[Source records]
((

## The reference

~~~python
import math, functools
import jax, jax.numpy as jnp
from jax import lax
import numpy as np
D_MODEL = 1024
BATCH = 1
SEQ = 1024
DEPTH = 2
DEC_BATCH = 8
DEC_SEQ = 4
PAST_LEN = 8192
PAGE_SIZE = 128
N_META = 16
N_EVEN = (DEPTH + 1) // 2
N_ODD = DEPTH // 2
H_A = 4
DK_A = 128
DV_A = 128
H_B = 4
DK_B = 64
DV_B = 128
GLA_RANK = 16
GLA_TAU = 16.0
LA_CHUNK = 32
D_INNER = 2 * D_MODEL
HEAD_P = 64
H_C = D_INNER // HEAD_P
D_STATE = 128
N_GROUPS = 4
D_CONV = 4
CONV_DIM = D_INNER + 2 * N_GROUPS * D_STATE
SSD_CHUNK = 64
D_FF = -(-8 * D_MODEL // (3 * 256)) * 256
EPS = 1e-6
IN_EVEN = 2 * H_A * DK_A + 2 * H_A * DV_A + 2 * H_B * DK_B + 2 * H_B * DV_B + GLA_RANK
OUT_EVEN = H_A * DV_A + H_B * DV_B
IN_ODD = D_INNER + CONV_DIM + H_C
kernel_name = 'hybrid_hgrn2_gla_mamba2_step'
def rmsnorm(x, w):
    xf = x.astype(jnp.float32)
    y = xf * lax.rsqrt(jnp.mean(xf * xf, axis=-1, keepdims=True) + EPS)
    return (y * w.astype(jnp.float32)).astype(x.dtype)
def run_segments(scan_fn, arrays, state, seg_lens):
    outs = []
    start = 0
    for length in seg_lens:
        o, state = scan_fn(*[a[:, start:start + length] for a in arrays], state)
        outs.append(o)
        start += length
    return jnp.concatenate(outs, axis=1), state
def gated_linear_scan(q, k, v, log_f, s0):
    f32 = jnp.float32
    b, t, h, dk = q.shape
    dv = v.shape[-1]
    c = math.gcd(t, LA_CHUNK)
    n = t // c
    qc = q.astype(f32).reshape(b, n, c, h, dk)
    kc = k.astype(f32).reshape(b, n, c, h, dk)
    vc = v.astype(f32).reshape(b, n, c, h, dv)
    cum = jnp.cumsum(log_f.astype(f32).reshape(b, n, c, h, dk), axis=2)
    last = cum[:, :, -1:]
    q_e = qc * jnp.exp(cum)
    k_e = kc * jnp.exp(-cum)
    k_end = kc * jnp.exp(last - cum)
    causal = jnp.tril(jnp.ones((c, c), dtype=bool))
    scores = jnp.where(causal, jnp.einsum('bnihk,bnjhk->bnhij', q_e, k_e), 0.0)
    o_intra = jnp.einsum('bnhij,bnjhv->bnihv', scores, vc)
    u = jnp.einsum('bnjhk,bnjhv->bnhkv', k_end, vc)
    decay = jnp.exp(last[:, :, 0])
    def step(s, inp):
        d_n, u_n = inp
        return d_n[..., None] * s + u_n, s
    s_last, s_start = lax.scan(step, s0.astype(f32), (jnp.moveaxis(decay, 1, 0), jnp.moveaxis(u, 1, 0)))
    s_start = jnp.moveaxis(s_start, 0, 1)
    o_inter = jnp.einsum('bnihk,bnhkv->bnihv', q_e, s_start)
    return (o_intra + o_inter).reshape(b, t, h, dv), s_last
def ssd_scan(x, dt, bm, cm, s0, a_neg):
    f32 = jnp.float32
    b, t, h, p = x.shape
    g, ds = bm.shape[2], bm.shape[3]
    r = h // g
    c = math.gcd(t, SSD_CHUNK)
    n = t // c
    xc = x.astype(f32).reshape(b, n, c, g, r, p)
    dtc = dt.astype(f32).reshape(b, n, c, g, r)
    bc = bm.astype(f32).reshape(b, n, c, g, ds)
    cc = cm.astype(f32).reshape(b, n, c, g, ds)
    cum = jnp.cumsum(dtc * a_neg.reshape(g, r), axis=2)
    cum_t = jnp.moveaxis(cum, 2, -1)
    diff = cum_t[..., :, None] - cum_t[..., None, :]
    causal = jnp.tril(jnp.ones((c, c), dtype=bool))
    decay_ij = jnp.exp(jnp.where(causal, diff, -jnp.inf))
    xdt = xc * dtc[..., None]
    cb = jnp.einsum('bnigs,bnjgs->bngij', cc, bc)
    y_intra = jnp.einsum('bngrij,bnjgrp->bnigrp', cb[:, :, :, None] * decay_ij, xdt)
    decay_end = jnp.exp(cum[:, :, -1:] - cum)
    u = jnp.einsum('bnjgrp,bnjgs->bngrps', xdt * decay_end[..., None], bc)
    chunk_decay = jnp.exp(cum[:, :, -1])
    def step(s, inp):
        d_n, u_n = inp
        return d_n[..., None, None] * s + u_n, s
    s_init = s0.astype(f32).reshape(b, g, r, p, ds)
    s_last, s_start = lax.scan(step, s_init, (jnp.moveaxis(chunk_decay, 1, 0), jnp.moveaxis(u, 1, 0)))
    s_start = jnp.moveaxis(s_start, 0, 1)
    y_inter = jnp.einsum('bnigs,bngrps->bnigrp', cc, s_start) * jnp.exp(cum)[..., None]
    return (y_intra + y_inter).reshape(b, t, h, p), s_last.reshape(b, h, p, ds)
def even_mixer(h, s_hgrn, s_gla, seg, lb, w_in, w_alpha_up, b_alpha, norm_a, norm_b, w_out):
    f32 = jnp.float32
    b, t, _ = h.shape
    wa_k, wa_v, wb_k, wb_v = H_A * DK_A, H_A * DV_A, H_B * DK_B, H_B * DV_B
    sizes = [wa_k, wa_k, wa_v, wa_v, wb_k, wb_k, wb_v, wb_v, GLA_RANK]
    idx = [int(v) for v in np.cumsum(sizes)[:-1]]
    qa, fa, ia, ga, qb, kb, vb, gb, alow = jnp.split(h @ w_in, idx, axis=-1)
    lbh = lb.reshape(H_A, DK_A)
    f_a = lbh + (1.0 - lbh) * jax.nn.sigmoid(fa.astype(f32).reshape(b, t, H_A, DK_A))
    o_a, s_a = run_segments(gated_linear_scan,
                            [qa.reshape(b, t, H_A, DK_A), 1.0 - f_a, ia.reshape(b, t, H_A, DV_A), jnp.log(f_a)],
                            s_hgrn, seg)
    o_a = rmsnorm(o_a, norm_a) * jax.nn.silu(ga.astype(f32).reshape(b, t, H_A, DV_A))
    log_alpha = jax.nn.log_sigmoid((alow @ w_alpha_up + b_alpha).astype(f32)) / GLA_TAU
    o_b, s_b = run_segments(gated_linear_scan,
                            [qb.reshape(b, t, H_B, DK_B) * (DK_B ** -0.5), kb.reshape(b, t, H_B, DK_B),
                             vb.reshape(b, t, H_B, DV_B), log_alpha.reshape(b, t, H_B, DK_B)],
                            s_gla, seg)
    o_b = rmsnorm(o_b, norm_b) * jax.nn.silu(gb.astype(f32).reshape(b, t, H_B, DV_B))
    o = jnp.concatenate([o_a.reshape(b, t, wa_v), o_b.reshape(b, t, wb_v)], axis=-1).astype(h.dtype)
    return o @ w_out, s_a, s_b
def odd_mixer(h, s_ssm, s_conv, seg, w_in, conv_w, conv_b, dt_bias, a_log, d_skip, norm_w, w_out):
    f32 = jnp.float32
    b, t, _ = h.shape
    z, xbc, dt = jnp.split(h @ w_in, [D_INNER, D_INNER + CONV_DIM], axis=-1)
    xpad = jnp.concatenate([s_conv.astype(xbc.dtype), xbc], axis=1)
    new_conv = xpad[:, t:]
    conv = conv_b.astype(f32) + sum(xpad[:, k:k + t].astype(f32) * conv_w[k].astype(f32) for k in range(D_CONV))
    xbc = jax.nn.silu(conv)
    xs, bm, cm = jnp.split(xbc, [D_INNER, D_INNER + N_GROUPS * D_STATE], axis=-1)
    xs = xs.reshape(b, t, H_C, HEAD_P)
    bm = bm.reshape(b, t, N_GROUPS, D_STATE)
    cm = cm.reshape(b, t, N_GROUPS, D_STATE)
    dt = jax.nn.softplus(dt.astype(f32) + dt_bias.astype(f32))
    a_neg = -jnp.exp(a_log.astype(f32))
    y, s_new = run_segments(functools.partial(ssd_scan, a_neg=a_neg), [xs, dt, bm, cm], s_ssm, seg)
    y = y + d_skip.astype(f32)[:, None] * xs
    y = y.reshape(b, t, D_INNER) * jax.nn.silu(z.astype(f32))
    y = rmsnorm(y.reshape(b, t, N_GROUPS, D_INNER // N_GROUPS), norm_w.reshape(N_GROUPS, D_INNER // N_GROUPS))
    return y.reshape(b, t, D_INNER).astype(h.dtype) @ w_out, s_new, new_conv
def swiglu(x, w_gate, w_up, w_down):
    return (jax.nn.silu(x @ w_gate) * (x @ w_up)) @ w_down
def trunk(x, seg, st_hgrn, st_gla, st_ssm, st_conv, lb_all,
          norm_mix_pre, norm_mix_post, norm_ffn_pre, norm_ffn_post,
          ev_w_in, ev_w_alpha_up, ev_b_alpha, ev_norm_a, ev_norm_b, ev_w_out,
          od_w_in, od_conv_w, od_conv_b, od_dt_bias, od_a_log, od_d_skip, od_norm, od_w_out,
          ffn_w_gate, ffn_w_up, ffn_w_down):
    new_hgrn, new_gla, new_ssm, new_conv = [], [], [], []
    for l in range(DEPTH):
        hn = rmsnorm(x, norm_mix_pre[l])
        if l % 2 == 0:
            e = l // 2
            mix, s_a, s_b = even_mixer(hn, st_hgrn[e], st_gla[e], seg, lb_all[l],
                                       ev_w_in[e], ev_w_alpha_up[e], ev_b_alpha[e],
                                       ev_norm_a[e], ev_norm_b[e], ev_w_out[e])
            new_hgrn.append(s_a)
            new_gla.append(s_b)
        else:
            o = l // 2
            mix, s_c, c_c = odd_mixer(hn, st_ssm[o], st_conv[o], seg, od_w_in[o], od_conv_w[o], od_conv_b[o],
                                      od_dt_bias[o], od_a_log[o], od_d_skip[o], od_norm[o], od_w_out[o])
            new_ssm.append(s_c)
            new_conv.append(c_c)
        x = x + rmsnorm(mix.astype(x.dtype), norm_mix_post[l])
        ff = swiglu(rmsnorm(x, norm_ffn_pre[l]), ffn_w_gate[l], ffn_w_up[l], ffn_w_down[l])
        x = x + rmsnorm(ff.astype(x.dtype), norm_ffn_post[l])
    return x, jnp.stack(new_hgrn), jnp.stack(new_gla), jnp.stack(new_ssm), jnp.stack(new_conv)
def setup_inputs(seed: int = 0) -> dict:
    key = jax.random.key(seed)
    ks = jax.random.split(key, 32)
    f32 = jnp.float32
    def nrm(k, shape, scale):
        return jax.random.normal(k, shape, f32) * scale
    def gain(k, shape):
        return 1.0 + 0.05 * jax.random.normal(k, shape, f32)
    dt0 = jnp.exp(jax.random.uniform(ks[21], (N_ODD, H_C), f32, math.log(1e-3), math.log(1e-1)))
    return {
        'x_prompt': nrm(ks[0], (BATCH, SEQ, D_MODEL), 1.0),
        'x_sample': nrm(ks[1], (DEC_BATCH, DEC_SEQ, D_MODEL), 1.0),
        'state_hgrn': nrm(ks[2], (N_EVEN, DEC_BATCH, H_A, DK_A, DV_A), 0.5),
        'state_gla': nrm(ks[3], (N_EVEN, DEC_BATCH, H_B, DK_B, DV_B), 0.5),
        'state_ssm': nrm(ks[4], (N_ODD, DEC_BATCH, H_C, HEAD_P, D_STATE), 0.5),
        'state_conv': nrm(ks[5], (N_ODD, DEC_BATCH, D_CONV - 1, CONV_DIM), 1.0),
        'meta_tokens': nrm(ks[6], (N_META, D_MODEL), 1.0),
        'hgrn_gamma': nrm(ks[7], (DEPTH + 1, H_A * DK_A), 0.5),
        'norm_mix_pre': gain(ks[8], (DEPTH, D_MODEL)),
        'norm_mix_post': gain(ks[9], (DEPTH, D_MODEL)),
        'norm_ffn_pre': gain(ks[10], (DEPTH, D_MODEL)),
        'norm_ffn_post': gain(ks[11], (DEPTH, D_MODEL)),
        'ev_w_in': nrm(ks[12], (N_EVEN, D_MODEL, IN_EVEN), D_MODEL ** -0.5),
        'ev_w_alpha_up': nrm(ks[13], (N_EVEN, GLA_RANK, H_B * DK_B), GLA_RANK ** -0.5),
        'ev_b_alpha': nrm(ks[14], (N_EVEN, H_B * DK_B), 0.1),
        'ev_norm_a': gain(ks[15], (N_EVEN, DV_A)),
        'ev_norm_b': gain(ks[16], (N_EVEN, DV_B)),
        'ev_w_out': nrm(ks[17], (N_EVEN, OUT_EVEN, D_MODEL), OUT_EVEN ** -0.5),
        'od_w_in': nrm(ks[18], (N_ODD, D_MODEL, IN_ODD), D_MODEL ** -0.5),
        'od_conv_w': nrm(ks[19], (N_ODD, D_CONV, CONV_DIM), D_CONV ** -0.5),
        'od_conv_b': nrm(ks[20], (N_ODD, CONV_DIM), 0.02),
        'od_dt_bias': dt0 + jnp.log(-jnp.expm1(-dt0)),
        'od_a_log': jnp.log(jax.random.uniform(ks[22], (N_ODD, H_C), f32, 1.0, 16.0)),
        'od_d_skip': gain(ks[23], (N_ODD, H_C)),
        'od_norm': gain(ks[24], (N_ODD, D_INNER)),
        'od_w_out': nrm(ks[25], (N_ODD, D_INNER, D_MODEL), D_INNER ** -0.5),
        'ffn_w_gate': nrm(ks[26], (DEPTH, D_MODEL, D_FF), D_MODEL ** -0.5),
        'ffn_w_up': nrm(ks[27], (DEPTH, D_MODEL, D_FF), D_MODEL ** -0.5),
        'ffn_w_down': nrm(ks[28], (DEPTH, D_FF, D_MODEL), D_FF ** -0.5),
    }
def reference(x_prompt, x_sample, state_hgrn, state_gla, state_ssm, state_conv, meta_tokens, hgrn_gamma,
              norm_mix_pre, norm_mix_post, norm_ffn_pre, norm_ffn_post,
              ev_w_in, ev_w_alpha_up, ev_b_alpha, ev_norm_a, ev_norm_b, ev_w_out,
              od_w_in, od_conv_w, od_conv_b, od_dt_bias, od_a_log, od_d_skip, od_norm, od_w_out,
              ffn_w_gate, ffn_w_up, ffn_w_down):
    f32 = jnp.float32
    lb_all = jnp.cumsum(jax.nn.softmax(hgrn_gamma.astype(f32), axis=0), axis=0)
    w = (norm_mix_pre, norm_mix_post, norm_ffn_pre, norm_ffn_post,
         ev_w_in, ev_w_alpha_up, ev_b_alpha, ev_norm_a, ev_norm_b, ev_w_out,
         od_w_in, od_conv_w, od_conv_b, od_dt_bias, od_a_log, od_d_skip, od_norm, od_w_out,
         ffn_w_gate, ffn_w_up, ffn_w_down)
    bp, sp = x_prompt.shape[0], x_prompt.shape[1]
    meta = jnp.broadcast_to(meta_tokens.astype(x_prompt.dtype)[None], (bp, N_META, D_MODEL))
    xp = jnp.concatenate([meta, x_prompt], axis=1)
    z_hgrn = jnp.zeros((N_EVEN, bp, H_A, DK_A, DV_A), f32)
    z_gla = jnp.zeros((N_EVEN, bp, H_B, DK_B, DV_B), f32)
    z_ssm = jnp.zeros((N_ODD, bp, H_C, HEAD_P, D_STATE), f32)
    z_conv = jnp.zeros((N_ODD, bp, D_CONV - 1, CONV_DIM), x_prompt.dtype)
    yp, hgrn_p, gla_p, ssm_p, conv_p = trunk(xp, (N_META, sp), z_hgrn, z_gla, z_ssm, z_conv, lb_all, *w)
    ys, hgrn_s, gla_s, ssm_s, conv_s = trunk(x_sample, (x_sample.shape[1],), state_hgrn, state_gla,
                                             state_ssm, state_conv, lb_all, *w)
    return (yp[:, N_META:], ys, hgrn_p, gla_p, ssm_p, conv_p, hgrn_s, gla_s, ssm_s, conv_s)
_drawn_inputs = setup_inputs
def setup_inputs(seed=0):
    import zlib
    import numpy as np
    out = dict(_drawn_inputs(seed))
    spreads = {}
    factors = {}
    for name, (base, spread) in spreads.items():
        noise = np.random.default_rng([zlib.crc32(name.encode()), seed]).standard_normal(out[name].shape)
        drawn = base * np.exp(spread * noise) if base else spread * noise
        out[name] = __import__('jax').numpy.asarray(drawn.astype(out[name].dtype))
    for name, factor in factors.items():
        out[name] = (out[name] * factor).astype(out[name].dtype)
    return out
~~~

))

* [WHAT IS REQUIRED] Tally the lines in the data that contain the string "split". Report only the total.

* [COMPLETED TASK] 4